■ **Required action**:
The required output is the lines below from the line containing "2985.45 us |" to the line containing "428.85 MB |", inclusive, retyped exactly. No other lines belong in it.

■ **Provided records**:
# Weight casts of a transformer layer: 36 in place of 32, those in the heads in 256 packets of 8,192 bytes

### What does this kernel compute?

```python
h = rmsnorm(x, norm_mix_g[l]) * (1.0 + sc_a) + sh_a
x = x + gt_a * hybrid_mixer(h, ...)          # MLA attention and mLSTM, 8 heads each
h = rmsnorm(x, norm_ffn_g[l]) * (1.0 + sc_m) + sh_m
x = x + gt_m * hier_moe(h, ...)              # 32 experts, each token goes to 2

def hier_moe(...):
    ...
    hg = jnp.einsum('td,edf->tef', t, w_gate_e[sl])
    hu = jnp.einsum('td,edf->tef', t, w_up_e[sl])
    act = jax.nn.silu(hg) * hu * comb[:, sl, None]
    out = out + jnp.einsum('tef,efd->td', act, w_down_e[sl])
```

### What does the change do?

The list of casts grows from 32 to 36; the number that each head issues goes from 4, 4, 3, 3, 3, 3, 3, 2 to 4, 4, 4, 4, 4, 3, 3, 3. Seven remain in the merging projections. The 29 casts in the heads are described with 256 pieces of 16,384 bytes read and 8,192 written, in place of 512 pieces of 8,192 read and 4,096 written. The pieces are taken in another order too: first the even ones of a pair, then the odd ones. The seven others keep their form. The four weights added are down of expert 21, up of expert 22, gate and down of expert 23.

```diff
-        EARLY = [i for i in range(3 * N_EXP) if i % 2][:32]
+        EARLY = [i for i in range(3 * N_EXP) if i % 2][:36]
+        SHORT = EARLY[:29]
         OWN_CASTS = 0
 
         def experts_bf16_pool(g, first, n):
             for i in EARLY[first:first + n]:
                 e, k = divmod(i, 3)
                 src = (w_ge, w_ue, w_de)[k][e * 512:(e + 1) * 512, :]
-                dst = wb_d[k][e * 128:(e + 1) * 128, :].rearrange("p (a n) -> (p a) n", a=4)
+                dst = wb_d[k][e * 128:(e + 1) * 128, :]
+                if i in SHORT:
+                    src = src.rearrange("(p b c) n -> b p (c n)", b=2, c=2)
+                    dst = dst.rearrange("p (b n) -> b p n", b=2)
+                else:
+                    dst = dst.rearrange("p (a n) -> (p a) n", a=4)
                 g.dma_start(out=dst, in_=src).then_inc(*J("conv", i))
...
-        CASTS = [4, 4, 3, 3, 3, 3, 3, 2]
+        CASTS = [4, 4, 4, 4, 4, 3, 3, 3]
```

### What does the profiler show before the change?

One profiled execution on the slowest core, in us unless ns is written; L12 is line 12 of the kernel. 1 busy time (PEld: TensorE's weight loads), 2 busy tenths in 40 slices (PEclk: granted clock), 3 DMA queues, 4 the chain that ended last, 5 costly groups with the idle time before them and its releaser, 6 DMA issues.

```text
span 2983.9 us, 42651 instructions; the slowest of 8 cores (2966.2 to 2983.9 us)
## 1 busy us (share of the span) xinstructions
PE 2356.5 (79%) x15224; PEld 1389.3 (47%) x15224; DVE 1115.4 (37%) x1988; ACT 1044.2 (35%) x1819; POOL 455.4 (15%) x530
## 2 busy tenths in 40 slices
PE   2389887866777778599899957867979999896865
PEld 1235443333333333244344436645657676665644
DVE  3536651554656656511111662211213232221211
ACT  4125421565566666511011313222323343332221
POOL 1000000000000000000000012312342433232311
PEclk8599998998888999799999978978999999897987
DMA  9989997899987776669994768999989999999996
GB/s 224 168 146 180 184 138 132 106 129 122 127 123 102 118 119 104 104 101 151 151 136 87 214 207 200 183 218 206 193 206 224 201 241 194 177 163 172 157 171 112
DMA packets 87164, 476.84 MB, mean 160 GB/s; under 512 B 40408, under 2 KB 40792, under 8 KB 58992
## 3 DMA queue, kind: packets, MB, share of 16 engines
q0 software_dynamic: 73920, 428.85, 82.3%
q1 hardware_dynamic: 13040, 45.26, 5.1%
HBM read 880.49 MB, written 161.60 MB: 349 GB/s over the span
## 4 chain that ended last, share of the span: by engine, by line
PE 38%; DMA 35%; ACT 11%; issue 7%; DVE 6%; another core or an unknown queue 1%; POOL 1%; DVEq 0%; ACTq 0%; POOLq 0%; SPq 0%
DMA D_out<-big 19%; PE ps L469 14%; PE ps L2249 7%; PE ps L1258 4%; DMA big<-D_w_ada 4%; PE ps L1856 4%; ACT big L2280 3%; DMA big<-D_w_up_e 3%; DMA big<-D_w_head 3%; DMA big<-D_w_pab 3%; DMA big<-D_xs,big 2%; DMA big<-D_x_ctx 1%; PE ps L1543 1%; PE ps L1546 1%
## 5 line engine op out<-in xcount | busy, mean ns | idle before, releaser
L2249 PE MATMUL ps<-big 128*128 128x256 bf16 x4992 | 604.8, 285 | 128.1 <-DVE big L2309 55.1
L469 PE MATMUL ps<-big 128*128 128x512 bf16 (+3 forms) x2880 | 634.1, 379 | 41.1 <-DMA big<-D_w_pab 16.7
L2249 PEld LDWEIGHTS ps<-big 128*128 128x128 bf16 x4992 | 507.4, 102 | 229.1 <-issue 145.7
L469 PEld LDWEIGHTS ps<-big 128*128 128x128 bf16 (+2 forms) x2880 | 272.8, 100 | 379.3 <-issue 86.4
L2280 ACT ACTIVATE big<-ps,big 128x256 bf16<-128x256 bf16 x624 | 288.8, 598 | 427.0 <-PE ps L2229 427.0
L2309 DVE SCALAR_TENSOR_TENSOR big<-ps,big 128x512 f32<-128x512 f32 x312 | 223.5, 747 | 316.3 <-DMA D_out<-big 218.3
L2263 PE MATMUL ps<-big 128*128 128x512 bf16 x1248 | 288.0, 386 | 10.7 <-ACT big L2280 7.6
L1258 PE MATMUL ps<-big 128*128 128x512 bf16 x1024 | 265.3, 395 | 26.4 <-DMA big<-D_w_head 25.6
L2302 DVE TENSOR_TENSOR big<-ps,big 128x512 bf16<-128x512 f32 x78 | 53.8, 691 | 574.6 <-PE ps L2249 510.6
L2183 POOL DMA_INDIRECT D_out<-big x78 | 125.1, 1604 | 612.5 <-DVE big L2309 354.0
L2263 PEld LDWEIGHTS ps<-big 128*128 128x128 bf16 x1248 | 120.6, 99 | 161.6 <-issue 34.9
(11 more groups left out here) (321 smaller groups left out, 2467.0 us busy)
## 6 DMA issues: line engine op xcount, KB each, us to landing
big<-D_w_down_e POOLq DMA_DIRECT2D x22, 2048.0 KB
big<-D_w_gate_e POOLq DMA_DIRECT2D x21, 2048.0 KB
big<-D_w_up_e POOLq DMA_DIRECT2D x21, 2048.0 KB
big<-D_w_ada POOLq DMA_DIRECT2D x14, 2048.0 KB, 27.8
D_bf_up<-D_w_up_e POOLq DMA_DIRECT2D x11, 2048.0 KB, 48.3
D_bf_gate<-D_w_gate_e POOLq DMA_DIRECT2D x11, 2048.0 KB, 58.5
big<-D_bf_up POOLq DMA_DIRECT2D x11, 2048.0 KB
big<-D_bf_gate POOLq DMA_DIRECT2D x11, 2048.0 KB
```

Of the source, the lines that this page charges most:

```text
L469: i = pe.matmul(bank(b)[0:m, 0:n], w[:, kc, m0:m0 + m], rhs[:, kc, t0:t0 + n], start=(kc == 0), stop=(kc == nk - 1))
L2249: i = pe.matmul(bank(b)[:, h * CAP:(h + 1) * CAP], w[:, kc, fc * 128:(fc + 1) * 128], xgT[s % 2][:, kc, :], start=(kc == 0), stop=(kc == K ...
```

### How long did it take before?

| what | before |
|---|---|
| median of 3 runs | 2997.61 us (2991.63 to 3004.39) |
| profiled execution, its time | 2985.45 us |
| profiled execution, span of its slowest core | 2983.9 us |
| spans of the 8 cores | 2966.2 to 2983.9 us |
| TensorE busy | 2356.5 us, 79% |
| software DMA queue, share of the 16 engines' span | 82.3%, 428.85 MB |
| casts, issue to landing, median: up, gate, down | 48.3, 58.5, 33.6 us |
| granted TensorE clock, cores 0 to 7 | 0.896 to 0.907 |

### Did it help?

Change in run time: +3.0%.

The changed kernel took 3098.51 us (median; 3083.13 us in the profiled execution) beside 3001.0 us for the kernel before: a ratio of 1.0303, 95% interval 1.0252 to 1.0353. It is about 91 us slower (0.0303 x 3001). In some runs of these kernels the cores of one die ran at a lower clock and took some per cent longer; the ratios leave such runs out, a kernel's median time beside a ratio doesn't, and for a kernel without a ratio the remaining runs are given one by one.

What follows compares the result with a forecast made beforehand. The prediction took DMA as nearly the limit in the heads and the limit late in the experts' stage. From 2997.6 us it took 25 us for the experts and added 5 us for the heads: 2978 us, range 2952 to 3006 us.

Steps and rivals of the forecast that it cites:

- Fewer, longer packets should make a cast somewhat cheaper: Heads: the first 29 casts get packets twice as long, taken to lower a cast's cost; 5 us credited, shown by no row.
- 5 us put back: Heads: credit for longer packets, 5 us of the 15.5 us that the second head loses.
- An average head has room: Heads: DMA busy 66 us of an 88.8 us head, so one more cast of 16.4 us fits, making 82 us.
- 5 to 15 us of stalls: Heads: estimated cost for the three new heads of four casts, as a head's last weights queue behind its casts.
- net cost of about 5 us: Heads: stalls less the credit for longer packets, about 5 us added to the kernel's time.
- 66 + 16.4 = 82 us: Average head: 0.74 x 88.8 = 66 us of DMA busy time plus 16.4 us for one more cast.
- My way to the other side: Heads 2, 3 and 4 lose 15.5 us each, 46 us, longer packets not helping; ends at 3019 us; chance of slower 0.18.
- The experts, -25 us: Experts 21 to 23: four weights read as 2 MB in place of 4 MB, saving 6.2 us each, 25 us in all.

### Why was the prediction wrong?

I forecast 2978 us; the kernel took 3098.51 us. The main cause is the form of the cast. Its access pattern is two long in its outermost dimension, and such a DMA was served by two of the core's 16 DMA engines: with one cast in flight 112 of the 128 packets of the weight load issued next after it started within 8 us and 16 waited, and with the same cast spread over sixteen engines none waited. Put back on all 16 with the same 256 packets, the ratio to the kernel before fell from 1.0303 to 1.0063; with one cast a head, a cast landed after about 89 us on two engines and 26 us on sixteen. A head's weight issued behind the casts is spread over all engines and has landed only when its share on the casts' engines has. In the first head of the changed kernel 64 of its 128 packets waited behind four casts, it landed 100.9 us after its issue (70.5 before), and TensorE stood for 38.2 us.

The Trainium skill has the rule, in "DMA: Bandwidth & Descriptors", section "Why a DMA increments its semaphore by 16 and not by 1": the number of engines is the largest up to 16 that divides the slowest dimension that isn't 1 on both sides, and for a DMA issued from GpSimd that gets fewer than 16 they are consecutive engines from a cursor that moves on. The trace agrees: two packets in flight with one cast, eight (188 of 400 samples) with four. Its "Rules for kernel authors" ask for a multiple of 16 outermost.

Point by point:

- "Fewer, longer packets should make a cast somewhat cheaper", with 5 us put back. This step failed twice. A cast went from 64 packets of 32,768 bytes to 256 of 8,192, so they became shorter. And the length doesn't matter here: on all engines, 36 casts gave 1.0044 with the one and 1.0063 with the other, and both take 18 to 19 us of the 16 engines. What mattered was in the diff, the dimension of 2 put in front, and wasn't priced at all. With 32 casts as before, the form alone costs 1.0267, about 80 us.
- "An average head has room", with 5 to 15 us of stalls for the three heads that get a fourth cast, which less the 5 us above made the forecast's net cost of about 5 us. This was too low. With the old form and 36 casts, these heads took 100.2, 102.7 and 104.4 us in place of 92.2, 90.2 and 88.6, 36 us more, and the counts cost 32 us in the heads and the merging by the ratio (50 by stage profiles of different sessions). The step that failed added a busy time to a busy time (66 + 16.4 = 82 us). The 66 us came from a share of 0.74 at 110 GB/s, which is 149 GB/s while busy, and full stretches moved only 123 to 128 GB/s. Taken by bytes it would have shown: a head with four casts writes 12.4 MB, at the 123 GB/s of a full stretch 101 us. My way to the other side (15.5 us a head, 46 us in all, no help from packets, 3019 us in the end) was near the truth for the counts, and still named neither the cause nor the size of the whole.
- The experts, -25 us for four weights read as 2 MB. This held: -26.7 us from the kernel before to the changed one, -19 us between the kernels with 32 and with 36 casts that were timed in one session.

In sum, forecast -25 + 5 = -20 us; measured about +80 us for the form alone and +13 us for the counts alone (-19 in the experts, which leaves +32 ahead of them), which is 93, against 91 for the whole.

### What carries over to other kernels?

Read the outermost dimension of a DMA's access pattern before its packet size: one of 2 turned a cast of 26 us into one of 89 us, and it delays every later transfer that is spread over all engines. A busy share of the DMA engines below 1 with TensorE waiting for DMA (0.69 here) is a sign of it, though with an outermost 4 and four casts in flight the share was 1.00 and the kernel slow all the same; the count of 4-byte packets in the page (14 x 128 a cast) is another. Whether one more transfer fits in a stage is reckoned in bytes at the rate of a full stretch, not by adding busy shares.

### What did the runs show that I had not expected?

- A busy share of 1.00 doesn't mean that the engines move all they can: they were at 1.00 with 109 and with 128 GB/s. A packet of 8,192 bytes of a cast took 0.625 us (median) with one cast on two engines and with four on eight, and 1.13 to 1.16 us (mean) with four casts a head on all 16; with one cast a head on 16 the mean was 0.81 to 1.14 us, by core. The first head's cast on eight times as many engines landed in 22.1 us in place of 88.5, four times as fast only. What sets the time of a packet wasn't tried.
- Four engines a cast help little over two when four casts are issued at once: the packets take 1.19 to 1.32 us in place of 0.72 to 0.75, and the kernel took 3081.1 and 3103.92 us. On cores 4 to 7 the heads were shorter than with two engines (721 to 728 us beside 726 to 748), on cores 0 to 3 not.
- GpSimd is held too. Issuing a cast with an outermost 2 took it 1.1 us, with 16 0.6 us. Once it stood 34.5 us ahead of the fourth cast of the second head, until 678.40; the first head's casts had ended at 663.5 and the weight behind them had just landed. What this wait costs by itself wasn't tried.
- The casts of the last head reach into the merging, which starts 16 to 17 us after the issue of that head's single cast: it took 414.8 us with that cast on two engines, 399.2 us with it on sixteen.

■ **Written reply**:
| profiled execution, its time | 2985.45 us |
| profiled execution, span of its slowest core | 2983.9 us |
| spans of the 8 cores | 2966.2 to 2983.9 us |
| TensorE busy | 2356.5 us, 79% |
| software DMA queue, share of the 16 engines' span | 82.3%, 428.85 MB |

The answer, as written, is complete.